=== Problem ===
Among the lines below, list those containing the string "spreads".

=== Data to use ===
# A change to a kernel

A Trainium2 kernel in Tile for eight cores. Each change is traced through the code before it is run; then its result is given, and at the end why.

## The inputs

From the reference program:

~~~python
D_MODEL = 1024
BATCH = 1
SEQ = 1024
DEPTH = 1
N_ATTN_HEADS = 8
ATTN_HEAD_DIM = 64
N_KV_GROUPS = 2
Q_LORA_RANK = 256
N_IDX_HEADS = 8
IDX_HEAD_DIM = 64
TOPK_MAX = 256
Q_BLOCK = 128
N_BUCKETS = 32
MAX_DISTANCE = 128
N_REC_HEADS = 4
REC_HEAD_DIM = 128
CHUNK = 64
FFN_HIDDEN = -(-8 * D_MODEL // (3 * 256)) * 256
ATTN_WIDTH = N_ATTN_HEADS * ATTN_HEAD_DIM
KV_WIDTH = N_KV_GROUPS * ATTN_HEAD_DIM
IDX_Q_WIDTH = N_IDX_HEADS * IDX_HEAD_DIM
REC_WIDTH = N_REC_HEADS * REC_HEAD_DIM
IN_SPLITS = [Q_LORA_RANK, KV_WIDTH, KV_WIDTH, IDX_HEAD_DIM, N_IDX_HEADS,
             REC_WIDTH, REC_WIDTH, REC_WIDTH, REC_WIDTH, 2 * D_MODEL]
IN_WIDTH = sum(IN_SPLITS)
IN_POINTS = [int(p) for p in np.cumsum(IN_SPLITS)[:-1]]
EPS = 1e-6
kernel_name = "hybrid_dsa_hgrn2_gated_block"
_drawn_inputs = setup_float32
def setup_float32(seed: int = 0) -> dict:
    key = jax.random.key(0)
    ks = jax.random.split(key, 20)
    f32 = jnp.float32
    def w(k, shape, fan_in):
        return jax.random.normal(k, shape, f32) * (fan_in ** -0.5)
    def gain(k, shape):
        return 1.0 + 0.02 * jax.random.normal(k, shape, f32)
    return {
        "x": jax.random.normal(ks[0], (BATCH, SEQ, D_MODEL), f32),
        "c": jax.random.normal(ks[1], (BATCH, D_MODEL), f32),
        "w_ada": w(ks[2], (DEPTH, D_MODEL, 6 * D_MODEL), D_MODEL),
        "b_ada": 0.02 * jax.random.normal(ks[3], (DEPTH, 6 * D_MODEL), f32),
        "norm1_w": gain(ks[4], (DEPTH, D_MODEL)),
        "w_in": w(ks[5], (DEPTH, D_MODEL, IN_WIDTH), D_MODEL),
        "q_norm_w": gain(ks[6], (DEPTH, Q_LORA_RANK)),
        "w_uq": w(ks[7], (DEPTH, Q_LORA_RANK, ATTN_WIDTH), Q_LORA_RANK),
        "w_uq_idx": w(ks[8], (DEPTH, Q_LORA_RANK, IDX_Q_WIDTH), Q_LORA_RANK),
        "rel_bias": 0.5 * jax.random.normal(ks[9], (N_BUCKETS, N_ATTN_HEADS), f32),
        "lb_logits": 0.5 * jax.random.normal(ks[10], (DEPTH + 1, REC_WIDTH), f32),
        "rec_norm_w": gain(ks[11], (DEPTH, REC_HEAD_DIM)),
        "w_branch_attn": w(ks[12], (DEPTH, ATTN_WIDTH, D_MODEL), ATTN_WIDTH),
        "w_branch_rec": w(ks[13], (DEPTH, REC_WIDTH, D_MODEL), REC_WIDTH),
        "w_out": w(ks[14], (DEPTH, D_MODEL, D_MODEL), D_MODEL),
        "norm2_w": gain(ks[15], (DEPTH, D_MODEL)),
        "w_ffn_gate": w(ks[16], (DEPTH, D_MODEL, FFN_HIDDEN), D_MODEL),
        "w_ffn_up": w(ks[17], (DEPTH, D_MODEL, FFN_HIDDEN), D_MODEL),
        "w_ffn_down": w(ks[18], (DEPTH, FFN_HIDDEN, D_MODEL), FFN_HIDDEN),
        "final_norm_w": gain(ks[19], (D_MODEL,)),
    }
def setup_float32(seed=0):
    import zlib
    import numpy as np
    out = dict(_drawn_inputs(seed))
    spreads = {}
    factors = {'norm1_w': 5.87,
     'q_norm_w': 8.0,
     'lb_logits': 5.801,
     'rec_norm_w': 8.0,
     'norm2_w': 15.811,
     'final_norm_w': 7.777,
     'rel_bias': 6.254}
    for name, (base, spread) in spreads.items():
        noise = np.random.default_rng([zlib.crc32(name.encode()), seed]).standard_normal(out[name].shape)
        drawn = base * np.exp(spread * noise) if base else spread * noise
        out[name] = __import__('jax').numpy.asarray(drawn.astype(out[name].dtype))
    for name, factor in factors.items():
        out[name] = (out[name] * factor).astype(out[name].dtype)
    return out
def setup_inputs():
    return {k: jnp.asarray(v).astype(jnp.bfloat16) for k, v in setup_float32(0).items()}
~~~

=== Exercise answer ===
    spreads = {}
    for name, (base, spread) in spreads.items():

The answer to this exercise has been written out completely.